Could you filter the records below and return each line that holds "slice"?

AVAILABLE DATA below:

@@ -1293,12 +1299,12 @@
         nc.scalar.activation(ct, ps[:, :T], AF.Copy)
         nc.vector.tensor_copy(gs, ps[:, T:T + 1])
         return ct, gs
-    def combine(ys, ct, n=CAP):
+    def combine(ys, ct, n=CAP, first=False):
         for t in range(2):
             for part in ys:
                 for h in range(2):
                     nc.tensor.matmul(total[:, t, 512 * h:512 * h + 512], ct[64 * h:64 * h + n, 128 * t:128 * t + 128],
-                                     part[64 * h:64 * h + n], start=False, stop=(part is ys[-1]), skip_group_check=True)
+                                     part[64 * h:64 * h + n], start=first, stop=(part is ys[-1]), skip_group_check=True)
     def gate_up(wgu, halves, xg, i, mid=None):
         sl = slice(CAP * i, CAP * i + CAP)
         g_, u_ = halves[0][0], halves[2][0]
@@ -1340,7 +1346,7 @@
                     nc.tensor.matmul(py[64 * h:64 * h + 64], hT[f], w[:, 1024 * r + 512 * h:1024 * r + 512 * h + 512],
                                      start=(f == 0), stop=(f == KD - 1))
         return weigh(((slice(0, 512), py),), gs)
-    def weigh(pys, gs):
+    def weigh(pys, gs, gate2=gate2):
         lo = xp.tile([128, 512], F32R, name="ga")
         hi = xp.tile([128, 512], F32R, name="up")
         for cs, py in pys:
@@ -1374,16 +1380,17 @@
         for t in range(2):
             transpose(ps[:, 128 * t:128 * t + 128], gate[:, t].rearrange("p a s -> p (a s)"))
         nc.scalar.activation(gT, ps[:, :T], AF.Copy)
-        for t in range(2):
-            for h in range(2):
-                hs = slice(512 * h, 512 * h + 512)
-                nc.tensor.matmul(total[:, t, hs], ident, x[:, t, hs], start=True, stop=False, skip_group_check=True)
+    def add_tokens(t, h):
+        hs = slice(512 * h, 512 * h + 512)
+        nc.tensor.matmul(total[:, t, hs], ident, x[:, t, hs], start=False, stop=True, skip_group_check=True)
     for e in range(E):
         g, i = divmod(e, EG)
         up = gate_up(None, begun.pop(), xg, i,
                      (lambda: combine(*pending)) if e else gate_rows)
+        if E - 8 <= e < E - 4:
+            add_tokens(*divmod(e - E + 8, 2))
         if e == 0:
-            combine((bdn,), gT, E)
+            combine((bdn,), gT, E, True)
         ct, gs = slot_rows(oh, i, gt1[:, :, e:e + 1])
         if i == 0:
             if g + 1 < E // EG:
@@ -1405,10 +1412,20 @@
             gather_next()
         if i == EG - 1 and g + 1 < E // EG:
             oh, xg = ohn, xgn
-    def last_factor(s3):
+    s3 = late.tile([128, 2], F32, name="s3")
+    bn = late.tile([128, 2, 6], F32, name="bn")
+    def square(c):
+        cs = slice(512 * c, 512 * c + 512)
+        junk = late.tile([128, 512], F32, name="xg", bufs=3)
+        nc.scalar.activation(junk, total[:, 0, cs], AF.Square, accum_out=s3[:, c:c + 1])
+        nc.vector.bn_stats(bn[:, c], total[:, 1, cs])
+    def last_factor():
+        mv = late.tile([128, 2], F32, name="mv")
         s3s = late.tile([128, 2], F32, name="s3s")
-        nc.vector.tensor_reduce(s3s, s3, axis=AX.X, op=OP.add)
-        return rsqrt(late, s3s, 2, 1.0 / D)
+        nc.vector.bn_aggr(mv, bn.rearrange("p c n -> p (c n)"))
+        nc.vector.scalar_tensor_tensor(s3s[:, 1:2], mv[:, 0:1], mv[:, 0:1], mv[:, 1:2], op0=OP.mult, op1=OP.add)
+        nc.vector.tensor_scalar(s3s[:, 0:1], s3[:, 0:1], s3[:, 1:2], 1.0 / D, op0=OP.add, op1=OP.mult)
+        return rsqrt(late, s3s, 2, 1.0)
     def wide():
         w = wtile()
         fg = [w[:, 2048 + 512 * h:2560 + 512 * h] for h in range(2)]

End of AVAILABLE DATA.

_EXERCISE RESPONSE_.
         sl = slice(CAP * i, CAP * i + CAP)
         return weigh(((slice(0, 512), py),), gs)
-                hs = slice(512 * h, 512 * h + 512)
+        hs = slice(512 * h, 512 * h + 512)
+        cs = slice(512 * c, 512 * c + 512)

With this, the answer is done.